* [Work to complete] Going down the data below, set down exactly the line with "groups = [(x, x_tok, ck, q)" and each line after it through the line with "copied.at((n - 7) // 2 + 1))"; no other lines.

* [Given entries]
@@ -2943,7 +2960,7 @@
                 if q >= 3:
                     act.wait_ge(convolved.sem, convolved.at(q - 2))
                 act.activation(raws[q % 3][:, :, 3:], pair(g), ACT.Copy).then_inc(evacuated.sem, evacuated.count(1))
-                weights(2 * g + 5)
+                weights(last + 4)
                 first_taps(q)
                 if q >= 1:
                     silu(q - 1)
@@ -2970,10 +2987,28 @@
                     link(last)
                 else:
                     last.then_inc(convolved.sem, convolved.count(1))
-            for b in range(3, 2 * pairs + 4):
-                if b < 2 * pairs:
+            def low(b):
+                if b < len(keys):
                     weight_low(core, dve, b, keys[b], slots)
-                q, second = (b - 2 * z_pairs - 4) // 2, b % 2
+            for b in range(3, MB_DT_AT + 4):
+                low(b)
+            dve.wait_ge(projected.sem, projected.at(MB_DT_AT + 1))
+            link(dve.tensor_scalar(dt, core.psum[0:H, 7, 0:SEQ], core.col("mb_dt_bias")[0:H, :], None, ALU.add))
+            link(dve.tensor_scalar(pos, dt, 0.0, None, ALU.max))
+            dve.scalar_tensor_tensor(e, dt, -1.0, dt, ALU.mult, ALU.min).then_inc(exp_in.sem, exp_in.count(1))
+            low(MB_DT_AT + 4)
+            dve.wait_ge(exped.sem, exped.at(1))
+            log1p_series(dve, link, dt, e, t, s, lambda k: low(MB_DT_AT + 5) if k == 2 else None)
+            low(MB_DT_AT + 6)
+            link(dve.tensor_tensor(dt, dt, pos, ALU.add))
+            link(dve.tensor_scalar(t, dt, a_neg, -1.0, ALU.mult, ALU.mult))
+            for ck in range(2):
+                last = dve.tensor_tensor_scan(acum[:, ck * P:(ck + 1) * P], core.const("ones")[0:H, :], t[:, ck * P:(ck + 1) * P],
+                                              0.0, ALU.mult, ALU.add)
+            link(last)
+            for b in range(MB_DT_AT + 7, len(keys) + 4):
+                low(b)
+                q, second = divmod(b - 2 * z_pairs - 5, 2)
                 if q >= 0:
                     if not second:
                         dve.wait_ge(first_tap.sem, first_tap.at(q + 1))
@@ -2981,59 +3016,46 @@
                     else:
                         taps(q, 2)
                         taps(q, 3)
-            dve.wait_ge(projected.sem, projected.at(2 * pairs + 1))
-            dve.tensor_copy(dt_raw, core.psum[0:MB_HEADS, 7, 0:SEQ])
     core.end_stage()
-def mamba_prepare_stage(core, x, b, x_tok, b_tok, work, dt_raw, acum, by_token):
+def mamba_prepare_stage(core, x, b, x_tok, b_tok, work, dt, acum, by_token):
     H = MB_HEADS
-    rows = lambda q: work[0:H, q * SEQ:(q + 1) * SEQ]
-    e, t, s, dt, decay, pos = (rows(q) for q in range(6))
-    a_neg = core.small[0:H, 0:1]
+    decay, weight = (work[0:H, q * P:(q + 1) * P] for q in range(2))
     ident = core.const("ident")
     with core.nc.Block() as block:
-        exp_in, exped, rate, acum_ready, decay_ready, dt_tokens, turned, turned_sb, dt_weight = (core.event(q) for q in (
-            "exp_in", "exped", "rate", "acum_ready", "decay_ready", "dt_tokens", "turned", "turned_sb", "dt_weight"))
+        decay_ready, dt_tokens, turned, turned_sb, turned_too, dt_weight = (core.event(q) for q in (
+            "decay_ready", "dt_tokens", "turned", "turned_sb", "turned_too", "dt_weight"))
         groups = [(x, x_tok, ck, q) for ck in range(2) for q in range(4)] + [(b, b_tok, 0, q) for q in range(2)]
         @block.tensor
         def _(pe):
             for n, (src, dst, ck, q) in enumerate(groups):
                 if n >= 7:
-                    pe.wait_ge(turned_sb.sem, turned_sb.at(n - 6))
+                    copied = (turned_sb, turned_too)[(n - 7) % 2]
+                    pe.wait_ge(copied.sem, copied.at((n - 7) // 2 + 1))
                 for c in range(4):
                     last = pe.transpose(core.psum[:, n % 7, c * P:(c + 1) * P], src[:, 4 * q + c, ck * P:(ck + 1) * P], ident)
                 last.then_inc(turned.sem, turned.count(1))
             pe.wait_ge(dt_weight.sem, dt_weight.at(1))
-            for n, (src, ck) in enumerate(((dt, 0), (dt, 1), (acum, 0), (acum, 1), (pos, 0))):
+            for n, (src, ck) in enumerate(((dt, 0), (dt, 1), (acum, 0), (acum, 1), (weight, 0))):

* [Answer section]
         groups = [(x, x_tok, ck, q) for ck in range(2) for q in range(4)] + [(b, b_tok, 0, q) for q in range(2)]
         @block.tensor
         def _(pe):
             for n, (src, dst, ck, q) in enumerate(groups):
                 if n >= 7:
-                    pe.wait_ge(turned_sb.sem, turned_sb.at(n - 6))
+                    copied = (turned_sb, turned_too)[(n - 7) % 2]
+                    pe.wait_ge(copied.sem, copied.at((n - 7) // 2 + 1))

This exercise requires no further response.